# How to complete this task
Please return the full listing below without altering anything.

****************************************

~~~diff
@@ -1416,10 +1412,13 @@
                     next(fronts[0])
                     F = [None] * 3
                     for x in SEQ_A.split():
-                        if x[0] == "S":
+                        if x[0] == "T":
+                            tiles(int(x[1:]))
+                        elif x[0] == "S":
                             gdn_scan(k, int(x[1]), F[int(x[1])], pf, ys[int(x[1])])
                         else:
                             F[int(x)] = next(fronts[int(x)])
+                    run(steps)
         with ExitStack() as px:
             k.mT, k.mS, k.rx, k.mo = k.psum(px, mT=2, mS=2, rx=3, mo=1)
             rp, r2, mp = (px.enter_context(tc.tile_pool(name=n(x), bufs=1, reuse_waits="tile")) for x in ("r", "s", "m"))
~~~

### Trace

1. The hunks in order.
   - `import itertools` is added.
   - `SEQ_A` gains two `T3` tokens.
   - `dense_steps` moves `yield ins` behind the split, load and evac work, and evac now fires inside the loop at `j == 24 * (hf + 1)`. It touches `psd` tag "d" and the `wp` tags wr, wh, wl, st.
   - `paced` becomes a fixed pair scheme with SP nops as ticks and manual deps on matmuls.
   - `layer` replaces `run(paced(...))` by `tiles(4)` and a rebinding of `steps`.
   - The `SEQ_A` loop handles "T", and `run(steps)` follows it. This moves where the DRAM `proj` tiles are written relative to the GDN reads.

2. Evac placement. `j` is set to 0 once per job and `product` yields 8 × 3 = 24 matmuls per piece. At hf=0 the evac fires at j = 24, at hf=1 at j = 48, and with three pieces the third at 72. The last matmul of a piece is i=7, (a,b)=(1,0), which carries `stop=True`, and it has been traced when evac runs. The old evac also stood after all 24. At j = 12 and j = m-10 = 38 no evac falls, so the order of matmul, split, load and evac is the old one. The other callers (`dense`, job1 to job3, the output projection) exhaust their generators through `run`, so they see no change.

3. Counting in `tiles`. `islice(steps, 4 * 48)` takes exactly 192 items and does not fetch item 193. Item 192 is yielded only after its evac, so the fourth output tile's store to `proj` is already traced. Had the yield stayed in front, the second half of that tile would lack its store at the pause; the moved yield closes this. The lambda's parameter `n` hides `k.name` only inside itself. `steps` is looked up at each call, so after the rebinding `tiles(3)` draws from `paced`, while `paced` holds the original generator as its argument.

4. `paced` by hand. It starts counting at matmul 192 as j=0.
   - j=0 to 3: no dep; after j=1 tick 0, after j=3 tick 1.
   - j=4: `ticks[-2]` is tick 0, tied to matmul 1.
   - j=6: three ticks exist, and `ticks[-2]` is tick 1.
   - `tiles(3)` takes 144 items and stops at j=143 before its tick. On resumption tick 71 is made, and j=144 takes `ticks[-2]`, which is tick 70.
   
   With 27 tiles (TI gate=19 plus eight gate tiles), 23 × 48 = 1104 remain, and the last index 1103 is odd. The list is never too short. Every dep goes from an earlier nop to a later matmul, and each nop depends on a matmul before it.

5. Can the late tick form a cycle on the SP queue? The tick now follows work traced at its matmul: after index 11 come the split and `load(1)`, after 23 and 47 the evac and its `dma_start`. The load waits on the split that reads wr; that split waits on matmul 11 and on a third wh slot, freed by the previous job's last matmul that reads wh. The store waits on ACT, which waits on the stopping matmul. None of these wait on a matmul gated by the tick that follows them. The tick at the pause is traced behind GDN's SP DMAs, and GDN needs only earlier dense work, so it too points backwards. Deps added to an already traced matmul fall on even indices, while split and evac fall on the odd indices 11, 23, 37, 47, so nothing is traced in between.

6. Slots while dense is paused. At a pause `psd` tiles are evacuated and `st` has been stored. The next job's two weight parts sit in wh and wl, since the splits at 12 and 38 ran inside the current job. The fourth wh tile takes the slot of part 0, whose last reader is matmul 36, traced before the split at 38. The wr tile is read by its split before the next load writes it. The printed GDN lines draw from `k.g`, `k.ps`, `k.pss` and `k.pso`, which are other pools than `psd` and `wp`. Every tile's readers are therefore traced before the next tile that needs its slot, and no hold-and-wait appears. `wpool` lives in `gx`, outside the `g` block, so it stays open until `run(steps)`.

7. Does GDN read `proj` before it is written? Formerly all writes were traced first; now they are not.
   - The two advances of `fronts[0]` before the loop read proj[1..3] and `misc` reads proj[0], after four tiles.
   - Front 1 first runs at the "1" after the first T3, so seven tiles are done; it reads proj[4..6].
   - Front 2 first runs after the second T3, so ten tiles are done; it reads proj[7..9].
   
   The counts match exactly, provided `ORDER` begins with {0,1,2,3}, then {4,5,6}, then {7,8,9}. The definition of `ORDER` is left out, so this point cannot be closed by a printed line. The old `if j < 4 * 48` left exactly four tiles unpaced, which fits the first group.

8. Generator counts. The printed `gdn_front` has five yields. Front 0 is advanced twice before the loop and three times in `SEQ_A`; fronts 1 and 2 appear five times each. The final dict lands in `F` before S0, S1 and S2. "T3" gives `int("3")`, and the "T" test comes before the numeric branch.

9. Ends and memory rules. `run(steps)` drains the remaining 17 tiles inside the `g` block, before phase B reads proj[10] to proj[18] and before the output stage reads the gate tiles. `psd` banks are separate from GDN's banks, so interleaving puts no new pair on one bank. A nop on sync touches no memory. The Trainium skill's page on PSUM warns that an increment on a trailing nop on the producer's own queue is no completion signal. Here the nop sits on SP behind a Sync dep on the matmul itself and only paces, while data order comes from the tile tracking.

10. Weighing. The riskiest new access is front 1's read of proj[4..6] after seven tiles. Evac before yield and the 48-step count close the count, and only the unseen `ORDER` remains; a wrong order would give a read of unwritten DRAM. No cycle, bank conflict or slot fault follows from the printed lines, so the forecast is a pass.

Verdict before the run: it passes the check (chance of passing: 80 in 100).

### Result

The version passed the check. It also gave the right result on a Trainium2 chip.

****************************************

# Solution to this task
~~~diff
@@ -1416,10 +1412,13 @@
                     next(fronts[0])
                     F = [None] * 3
                     for x in SEQ_A.split():
-                        if x[0] == "S":
+                        if x[0] == "T":
+                            tiles(int(x[1:]))
+                        elif x[0] == "S":
                             gdn_scan(k, int(x[1]), F[int(x[1])], pf, ys[int(x[1])])
                         else:
                             F[int(x)] = next(fronts[int(x)])
+                    run(steps)
         with ExitStack() as px:
             k.mT, k.mS, k.rx, k.mo = k.psum(px, mT=2, mS=2, rx=3, mo=1)
             rp, r2, mp = (px.enter_context(tc.tile_pool(name=n(x), bufs=1, reuse_waits="tile")) for x in ("r", "s", "m"))
~~~

### Trace

1. The hunks in order.
   - `import itertools` is added.
   - `SEQ_A` gains two `T3` tokens.
   - `dense_steps` moves `yield ins` behind the split, load and evac work, and evac now fires inside the loop at `j == 24 * (hf + 1)`. It touches `psd` tag "d" and the `wp` tags wr, wh, wl, st.
   - `paced` becomes a fixed pair scheme with SP nops as ticks and manual deps on matmuls.
   - `layer` replaces `run(paced(...))` by `tiles(4)` and a rebinding of `steps`.
   - The `SEQ_A` loop handles "T", and `run(steps)` follows it. This moves where the DRAM `proj` tiles are written relative to the GDN reads.

2. Evac placement. `j` is set to 0 once per job and `product` yields 8 × 3 = 24 matmuls per piece. At hf=0 the evac fires at j = 24, at hf=1 at j = 48, and with three pieces the third at 72. The last matmul of a piece is i=7, (a,b)=(1,0), which carries `stop=True`, and it has been traced when evac runs. The old evac also stood after all 24. At j = 12 and j = m-10 = 38 no evac falls, so the order of matmul, split, load and evac is the old one. The other callers (`dense`, job1 to job3, the output projection) exhaust their generators through `run`, so they see no change.

3. Counting in `tiles`. `islice(steps, 4 * 48)` takes exactly 192 items and does not fetch item 193. Item 192 is yielded only after its evac, so the fourth output tile's store to `proj` is already traced. Had the yield stayed in front, the second half of that tile would lack its store at the pause; the moved yield closes this. The lambda's parameter `n` hides `k.name` only inside itself. `steps` is looked up at each call, so after the rebinding `tiles(3)` draws from `paced`, while `paced` holds the original generator as its argument.

4. `paced` by hand. It starts counting at matmul 192 as j=0.
   - j=0 to 3: no dep; after j=1 tick 0, after j=3 tick 1.
   - j=4: `ticks[-2]` is tick 0, tied to matmul 1.
   - j=6: three ticks exist, and `ticks[-2]` is tick 1.
   - `tiles(3)` takes 144 items and stops at j=143 before its tick. On resumption tick 71 is made, and j=144 takes `ticks[-2]`, which is tick 70.
   
   With 27 tiles (TI gate=19 plus eight gate tiles), 23 × 48 = 1104 remain, and the last index 1103 is odd. The list is never too short. Every dep goes from an earlier nop to a later matmul, and each nop depends on a matmul before it.

5. Can the late tick form a cycle on the SP queue? The tick now follows work traced at its matmul: after index 11 come the split and `load(1)`, after 23 and 47 the evac and its `dma_start`. The load waits on the split that reads wr; that split waits on matmul 11 and on a third wh slot, freed by the previous job's last matmul that reads wh. The store waits on ACT, which waits on the stopping matmul. None of these wait on a matmul gated by the tick that follows them. The tick at the pause is traced behind GDN's SP DMAs, and GDN needs only earlier dense work, so it too points backwards. Deps added to an already traced matmul fall on even indices, while split and evac fall on the odd indices 11, 23, 37, 47, so nothing is traced in between.

6. Slots while dense is paused. At a pause `psd` tiles are evacuated and `st` has been stored. The next job's two weight parts sit in wh and wl, since the splits at 12 and 38 ran inside the current job. The fourth wh tile takes the slot of part 0, whose last reader is matmul 36, traced before the split at 38. The wr tile is read by its split before the next load writes it. The printed GDN lines draw from `k.g`, `k.ps`, `k.pss` and `k.pso`, which are other pools than `psd` and `wp`. Every tile's readers are therefore traced before the next tile that needs its slot, and no hold-and-wait appears. `wpool` lives in `gx`, outside the `g` block, so it stays open until `run(steps)`.

7. Does GDN read `proj` before it is written? Formerly all writes were traced first; now they are not.
   - The two advances of `fronts[0]` before the loop read proj[1..3] and `misc` reads proj[0], after four tiles.
   - Front 1 first runs at the "1" after the first T3, so seven tiles are done; it reads proj[4..6].
   - Front 2 first runs after the second T3, so ten tiles are done; it reads proj[7..9].
   
   The counts match exactly, provided `ORDER` begins with {0,1,2,3}, then {4,5,6}, then {7,8,9}. The definition of `ORDER` is left out, so this point cannot be closed by a printed line. The old `if j < 4 * 48` left exactly four tiles unpaced, which fits the first group.

8. Generator counts. The printed `gdn_front` has five yields. Front 0 is advanced twice before the loop and three times in `SEQ_A`; fronts 1 and 2 appear five times each. The final dict lands in `F` before S0, S1 and S2. "T3" gives `int("3")`, and the "T" test comes before the numeric branch.

9. Ends and memory rules. `run(steps)` drains the remaining 17 tiles inside the `g` block, before phase B reads proj[10] to proj[18] and before the output stage reads the gate tiles. `psd` banks are separate from GDN's banks, so interleaving puts no new pair on one bank. A nop on sync touches no memory. The Trainium skill's page on PSUM warns that an increment on a trailing nop on the producer's own queue is no completion signal. Here the nop sits on SP behind a Sync dep on the matmul itself and only paces, while data order comes from the tile tracking.

10. Weighing. The riskiest new access is front 1's read of proj[4..6] after seven tiles. Evac before yield and the 48-step count close the count, and only the unseen `ORDER` remains; a wrong order would give a read of unwritten DRAM. No cycle, bank conflict or slot fault follows from the printed lines, so the forecast is a pass.

Verdict before the run: it passes the check (chance of passing: 80 in 100).

### Result

The version passed the check. It also gave the right result on a Trainium2 chip.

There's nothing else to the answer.